### WORK INSTRUCTION
Take the entries that follow and return exactly the lines from the one holding "the owed steps." through the one holding "7. Start. ACT", both included. Nothing else is needed.

─── THE DATA

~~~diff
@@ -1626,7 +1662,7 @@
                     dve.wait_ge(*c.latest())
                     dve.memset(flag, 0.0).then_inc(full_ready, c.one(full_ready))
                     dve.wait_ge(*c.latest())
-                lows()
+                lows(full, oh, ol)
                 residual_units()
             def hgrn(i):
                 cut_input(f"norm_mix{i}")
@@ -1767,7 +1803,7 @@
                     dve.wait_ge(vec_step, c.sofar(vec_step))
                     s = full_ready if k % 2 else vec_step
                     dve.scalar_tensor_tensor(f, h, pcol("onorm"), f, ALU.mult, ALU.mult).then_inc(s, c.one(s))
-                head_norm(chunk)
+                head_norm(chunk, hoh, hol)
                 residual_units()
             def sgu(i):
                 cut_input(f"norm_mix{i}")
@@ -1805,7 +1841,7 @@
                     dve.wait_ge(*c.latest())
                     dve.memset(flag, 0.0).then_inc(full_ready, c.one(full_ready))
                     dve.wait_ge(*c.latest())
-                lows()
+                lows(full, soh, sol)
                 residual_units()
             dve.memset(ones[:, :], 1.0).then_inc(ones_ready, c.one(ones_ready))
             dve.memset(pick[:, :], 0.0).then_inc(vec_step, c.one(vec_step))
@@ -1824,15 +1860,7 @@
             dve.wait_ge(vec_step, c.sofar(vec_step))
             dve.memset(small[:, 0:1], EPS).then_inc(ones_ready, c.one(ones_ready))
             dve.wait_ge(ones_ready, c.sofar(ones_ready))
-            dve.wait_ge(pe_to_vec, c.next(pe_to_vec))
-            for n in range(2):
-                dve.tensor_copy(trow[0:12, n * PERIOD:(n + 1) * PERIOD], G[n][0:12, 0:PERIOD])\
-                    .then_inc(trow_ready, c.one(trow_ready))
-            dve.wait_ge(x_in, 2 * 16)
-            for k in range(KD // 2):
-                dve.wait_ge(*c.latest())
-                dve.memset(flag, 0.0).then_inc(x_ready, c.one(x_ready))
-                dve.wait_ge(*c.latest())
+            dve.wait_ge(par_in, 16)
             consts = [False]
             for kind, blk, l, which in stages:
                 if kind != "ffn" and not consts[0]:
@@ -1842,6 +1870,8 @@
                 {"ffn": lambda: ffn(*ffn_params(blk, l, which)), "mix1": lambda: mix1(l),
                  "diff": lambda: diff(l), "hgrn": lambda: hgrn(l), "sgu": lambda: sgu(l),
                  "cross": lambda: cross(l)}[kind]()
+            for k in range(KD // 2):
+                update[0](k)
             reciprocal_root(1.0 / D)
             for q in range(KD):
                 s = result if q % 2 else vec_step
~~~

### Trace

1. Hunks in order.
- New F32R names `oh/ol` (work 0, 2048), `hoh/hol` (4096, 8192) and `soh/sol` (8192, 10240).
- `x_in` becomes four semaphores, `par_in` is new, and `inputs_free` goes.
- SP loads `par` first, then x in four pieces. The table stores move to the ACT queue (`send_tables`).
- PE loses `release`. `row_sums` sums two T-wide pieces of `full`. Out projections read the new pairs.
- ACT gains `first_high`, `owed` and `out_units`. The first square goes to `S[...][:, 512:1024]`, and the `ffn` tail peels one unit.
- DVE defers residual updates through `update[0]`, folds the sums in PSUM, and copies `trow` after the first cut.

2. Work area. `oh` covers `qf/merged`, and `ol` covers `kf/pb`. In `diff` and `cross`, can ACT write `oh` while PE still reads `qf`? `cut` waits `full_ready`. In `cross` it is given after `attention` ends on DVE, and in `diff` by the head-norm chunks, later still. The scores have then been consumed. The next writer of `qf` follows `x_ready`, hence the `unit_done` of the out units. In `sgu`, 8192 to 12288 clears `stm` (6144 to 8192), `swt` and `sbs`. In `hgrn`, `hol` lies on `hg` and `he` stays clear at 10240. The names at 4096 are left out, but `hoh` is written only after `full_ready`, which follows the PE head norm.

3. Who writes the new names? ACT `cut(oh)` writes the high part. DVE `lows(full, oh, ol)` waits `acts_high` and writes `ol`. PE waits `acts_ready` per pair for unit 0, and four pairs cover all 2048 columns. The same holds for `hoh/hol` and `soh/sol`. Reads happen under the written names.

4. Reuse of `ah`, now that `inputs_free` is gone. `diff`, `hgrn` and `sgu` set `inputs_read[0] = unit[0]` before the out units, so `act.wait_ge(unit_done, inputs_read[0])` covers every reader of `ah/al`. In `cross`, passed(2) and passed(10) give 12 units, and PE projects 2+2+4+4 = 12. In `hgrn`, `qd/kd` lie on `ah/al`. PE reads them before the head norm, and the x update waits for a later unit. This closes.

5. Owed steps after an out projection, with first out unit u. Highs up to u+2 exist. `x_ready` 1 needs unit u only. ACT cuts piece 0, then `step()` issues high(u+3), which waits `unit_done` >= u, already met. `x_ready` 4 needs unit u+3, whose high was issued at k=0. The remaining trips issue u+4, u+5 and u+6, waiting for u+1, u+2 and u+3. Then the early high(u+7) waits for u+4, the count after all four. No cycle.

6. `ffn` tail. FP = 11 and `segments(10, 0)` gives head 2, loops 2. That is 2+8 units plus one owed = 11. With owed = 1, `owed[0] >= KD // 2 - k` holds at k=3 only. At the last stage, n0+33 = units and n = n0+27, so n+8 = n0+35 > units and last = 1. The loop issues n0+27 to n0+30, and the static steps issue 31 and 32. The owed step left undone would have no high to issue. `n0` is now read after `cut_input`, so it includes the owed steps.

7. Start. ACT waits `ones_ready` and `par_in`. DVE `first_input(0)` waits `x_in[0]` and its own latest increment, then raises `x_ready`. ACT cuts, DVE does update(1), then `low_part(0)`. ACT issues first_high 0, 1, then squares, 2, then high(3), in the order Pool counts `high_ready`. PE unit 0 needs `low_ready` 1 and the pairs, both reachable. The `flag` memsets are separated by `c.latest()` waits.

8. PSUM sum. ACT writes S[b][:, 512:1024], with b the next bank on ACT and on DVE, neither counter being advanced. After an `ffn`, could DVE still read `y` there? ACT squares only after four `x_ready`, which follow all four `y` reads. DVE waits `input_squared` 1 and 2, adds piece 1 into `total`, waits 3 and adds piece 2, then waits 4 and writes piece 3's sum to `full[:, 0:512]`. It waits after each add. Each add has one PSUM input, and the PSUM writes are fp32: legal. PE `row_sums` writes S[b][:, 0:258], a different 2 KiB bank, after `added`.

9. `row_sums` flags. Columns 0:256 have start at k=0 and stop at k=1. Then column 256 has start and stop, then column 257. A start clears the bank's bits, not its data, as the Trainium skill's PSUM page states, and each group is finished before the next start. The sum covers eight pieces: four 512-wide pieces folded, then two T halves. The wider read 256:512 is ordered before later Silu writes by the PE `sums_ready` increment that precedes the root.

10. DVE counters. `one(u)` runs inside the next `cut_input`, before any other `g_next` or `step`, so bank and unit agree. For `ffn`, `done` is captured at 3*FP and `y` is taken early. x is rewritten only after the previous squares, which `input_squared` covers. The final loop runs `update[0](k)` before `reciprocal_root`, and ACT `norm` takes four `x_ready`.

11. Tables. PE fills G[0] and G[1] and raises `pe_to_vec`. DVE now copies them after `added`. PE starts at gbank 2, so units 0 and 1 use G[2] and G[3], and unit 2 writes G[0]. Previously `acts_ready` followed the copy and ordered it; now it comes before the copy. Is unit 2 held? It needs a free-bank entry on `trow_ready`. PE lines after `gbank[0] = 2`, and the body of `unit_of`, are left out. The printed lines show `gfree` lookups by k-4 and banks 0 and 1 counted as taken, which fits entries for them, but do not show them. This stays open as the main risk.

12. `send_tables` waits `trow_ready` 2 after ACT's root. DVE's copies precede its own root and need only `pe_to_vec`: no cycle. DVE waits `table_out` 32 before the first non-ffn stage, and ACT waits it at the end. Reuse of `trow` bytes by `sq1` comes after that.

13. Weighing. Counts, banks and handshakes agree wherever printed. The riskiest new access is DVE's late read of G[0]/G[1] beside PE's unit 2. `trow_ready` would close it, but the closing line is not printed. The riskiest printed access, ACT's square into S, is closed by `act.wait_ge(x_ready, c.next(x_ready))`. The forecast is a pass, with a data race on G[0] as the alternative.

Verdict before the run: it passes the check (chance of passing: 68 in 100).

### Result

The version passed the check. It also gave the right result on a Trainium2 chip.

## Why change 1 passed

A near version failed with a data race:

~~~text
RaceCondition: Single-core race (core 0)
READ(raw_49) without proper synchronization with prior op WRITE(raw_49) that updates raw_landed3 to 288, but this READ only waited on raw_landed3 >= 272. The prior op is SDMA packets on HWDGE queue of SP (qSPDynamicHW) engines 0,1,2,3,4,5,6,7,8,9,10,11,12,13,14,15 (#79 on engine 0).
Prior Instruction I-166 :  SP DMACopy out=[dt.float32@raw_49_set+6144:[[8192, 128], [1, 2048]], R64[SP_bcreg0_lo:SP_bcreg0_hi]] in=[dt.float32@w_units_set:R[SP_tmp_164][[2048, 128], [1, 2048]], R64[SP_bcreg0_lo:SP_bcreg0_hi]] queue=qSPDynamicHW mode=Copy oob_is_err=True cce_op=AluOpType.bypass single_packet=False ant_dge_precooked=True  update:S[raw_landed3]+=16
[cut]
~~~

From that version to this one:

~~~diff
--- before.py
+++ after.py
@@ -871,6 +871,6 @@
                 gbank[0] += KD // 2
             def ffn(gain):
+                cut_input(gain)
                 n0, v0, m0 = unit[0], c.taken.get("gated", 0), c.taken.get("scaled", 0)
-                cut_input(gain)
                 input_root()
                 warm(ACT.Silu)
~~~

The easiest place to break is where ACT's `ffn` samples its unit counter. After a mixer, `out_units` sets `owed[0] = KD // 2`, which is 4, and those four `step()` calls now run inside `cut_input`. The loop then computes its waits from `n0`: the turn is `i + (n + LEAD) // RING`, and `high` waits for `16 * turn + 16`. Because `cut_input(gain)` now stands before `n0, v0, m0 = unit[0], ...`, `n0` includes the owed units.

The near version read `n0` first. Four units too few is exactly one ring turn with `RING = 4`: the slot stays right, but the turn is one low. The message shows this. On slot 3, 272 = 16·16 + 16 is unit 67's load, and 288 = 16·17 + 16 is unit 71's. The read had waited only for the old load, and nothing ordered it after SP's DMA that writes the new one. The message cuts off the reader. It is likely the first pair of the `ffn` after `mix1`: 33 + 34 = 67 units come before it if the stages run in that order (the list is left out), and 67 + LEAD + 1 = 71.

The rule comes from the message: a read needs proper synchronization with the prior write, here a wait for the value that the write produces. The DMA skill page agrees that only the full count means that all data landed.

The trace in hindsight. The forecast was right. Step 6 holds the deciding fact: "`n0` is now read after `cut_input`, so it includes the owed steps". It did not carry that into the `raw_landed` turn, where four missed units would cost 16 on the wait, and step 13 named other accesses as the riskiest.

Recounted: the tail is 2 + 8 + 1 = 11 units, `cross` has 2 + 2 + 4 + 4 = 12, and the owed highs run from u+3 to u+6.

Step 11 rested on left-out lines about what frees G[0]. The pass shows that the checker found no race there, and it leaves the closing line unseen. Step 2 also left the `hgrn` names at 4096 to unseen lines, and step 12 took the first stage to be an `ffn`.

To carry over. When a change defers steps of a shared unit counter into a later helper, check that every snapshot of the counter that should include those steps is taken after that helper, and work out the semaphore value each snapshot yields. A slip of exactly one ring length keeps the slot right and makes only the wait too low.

──────

### OUTPUT OF THE TASK
6. `ffn` tail. FP = 11 and `segments(10, 0)` gives head 2, loops 2. That is 2+8 units plus one owed = 11. With owed = 1, `owed[0] >= KD // 2 - k` holds at k=3 only. At the last stage, n0+33 = units and n = n0+27, so n+8 = n0+35 > units and last = 1. The loop issues n0+27 to n0+30, and the static steps issue 31 and 32. The owed step left undone would have no high to issue. `n0` is now read after `cut_input`, so it includes the owed steps.

7. Start. ACT waits `ones_ready` and `par_in`. DVE `first_input(0)` waits `x_in[0]` and its own latest increment, then raises `x_ready`. ACT cuts, DVE does update(1), then `low_part(0)`. ACT issues first_high 0, 1, then squares, 2, then high(3), in the order Pool counts `high_ready`. PE unit 0 needs `low_ready` 1 and the pairs, both reachable. The `flag` memsets are separated by `c.latest()` waits.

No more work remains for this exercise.